=== INPUT RECORDS ===
►
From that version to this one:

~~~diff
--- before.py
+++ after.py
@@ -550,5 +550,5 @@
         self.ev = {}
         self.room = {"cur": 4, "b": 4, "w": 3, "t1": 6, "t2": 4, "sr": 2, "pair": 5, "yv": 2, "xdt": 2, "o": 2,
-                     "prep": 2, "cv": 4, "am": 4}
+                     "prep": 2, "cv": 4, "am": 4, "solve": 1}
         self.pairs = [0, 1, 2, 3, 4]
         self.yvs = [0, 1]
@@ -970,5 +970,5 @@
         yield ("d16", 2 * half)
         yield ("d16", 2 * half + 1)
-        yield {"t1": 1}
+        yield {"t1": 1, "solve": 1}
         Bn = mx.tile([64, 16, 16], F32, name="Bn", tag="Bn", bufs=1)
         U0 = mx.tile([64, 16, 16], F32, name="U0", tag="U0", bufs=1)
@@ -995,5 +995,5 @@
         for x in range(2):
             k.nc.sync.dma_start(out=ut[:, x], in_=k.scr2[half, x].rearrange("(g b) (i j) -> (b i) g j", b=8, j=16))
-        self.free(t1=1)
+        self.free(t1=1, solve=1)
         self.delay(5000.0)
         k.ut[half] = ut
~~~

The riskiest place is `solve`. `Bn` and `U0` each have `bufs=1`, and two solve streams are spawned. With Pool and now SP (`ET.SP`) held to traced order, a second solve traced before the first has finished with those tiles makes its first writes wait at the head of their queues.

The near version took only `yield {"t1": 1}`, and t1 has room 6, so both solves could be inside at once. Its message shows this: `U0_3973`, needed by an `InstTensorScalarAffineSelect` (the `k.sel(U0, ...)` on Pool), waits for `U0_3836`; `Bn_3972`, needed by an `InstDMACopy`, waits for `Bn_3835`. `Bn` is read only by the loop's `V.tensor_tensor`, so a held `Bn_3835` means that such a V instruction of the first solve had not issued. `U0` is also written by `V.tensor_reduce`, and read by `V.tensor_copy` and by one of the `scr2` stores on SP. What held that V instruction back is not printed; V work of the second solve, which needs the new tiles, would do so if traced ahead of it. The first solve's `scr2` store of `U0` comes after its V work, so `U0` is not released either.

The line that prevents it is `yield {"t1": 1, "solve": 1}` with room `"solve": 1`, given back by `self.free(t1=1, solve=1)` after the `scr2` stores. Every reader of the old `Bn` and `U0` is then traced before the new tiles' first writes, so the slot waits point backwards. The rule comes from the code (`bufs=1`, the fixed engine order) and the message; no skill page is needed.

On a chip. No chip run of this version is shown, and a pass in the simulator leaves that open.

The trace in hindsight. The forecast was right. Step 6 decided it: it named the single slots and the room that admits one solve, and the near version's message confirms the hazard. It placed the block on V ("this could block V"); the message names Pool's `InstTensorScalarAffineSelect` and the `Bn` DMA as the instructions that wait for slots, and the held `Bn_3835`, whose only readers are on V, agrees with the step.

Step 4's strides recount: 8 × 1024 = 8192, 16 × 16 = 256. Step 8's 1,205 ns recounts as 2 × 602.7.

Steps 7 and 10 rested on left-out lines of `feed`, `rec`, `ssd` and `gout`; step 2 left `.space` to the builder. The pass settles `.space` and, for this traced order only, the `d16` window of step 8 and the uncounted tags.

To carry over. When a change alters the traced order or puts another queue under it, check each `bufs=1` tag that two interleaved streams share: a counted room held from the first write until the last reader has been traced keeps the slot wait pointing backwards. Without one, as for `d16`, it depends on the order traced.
◄
►
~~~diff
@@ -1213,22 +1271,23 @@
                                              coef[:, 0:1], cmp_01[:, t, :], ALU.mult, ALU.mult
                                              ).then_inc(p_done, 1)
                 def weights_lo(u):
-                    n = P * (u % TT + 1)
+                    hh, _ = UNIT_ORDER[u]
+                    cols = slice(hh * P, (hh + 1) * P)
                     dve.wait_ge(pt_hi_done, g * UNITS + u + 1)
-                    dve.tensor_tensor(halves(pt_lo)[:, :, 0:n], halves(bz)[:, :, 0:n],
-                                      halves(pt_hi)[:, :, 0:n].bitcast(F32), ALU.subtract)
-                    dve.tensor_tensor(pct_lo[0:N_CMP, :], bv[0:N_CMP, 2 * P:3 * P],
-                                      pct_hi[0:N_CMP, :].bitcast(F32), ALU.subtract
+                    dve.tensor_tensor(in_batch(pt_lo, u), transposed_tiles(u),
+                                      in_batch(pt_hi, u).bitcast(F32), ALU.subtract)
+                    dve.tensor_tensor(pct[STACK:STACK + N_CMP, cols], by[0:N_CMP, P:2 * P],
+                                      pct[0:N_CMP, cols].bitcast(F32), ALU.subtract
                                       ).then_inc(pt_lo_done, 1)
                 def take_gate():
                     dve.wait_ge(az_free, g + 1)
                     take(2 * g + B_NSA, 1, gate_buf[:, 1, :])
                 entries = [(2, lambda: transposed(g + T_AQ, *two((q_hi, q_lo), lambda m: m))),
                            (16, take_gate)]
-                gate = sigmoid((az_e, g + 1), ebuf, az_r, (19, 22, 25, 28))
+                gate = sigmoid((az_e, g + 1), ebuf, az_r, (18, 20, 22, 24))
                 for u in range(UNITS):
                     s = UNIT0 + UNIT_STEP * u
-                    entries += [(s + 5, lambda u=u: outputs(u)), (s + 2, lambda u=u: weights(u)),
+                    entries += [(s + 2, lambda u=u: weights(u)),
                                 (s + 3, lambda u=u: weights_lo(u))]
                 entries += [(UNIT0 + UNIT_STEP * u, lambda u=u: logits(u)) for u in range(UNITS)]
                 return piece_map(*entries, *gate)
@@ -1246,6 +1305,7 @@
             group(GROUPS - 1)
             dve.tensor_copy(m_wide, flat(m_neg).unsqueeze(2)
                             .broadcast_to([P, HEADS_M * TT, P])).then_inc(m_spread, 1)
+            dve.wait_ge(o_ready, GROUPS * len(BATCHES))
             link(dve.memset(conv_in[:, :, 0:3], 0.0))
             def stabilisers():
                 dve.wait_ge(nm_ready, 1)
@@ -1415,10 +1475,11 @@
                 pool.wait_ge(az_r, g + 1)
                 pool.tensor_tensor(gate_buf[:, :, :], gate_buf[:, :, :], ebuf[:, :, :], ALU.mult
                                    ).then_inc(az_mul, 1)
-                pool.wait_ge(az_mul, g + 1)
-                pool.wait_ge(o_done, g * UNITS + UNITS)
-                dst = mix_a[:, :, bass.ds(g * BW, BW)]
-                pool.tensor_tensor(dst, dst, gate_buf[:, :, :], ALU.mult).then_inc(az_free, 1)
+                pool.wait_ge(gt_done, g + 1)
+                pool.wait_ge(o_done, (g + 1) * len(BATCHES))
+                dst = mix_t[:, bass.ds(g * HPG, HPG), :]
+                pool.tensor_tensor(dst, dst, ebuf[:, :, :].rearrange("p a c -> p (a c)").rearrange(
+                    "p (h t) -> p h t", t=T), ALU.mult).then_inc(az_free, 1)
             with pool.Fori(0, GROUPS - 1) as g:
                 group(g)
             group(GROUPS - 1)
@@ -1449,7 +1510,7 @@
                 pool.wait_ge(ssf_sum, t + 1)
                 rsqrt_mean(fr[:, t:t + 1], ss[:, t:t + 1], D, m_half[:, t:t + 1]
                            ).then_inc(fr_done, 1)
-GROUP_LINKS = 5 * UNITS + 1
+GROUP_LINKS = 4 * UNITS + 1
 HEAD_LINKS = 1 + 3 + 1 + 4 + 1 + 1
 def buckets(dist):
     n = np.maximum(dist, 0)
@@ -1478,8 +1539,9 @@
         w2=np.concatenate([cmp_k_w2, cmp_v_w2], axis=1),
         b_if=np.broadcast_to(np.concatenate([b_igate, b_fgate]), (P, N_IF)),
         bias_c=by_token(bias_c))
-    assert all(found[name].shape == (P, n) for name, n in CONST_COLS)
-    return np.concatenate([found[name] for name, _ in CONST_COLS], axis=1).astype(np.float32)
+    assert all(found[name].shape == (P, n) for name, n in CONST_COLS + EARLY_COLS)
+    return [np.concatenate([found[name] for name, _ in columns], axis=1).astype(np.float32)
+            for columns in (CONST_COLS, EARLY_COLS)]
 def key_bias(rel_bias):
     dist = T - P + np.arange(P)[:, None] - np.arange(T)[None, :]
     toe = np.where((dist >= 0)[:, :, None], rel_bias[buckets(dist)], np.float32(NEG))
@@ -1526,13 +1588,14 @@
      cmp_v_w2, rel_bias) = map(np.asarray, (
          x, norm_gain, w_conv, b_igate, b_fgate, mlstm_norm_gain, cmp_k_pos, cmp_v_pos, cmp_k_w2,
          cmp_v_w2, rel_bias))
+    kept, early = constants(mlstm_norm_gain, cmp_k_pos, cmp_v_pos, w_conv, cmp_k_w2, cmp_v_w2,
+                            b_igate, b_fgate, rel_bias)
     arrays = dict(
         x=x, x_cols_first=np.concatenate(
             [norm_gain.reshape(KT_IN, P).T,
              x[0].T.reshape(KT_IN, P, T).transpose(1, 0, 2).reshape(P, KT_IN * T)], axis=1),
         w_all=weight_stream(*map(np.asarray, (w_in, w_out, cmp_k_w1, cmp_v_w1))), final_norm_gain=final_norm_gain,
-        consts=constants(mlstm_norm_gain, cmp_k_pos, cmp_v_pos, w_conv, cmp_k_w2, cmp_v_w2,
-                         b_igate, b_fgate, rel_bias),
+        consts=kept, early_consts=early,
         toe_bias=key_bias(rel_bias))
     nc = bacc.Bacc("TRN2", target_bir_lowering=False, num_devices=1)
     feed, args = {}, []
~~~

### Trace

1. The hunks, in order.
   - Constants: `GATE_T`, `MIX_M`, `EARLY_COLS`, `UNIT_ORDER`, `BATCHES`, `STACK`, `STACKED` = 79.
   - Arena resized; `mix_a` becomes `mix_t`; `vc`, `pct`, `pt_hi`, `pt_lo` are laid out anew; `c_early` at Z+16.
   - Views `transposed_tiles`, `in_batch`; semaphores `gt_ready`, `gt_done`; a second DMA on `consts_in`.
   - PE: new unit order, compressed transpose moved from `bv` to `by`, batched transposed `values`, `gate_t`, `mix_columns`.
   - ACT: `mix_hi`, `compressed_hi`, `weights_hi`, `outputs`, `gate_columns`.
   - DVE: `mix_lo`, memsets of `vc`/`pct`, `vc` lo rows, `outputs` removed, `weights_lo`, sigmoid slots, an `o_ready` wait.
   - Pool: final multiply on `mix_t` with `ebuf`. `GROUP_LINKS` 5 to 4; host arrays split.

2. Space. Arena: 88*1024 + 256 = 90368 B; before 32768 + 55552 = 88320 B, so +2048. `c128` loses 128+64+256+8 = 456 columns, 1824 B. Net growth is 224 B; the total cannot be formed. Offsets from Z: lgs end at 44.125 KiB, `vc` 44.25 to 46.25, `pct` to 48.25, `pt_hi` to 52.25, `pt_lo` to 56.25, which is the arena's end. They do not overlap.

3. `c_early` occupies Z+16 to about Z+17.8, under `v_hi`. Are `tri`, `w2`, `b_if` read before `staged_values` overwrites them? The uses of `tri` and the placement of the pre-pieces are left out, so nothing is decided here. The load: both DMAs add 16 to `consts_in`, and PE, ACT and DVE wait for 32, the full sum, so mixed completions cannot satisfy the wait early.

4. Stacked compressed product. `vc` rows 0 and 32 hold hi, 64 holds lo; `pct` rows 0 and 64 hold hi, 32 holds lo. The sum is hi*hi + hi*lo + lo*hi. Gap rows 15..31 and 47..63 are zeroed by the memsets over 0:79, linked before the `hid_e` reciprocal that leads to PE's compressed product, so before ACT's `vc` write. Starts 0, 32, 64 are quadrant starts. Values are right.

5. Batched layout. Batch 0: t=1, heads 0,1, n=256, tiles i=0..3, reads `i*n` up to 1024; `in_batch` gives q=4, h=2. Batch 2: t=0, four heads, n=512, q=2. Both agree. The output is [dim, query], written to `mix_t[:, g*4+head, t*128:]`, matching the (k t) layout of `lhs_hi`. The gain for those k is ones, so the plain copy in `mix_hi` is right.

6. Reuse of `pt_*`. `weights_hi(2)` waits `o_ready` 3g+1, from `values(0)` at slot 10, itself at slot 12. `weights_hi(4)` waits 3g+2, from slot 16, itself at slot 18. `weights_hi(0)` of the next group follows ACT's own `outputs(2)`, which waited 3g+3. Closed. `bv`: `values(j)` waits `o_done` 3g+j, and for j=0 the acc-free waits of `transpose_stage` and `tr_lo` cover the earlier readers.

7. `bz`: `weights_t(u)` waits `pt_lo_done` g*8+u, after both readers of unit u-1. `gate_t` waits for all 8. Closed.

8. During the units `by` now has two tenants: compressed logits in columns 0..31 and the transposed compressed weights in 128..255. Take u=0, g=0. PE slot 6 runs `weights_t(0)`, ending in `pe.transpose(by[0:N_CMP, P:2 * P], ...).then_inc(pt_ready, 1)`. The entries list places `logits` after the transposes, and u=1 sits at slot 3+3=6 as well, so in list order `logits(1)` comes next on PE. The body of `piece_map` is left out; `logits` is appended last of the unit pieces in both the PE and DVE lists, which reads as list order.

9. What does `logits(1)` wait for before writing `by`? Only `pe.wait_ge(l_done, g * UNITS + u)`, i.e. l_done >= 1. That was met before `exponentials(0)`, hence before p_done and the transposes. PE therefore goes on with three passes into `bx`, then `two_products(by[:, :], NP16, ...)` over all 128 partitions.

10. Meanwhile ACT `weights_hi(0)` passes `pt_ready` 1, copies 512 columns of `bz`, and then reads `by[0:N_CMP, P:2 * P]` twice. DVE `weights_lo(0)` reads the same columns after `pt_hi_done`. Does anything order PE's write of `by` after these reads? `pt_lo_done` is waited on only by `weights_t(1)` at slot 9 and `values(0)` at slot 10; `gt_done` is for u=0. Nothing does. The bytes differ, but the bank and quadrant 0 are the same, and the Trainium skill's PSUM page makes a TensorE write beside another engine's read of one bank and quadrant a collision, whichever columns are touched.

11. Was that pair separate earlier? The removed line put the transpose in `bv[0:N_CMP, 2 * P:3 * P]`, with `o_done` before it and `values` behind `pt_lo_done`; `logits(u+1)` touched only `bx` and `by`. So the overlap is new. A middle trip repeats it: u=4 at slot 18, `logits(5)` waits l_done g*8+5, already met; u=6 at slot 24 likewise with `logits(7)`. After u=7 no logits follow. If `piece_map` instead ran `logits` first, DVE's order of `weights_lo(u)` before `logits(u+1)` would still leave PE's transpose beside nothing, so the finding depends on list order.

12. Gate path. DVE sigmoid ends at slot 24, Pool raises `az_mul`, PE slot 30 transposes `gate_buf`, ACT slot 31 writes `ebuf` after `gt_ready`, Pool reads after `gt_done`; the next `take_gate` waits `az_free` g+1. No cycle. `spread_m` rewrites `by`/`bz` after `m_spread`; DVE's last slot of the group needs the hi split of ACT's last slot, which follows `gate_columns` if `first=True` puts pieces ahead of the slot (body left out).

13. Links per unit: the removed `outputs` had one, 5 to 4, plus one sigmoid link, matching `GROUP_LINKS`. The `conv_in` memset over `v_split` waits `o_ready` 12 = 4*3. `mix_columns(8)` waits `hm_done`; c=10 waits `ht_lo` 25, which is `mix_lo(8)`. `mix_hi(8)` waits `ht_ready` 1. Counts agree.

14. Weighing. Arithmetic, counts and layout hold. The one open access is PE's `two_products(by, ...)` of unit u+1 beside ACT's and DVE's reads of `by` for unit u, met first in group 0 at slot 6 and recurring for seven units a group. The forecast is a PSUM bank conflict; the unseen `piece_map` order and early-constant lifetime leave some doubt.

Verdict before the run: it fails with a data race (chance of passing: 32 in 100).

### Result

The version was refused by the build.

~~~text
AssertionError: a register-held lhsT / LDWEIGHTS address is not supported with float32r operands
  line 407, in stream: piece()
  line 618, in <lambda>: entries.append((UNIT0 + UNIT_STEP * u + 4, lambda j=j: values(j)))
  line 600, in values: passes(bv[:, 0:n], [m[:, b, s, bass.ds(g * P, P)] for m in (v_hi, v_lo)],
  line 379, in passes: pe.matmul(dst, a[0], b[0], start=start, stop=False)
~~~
◄
►
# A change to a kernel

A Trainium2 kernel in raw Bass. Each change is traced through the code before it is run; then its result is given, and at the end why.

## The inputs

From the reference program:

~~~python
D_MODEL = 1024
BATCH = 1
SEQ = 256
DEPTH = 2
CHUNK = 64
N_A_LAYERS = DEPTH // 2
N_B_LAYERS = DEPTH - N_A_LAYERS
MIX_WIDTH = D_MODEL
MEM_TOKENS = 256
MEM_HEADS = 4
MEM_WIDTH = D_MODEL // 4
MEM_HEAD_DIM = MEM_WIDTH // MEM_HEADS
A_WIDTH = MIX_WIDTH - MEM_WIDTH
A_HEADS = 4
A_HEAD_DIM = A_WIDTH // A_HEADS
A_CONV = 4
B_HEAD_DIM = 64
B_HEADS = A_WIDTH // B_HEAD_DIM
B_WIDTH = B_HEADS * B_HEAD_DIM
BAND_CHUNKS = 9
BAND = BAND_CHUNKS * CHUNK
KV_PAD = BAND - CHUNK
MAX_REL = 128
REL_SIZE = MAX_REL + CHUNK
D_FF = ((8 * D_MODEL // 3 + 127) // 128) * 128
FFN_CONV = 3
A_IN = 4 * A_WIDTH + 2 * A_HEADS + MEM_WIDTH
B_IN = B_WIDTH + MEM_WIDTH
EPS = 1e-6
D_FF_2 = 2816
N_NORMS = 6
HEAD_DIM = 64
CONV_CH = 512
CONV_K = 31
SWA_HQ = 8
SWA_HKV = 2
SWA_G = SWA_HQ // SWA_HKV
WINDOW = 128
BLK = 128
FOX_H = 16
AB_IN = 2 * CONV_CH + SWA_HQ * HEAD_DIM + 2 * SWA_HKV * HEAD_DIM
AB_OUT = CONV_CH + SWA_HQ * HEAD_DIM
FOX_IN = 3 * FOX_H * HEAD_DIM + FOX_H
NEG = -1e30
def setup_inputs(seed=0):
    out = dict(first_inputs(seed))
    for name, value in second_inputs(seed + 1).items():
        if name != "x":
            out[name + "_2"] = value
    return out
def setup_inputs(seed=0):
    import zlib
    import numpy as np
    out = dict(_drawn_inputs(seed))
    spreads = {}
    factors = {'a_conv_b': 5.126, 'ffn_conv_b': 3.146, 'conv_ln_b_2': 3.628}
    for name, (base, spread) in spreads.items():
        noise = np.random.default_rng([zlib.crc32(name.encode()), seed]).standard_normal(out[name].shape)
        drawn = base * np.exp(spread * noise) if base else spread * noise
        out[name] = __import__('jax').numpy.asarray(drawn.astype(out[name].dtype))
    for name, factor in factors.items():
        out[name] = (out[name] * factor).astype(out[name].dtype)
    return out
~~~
◄
=== ASSIGNMENT ===
Could you reproduce, exactly, every line above from the line with "sigmoid slots, an" to the line with "- Pool: final", and no other line? Both ends count.

=== COMPLETED TASK ===
   - DVE: `mix_lo`, memsets of `vc`/`pct`, `vc` lo rows, `outputs` removed, `weights_lo`, sigmoid slots, an `o_ready` wait.
   - Pool: final multiply on `mix_t` with `ebuf`. `GROUP_LINKS` 5 to 4; host arrays split.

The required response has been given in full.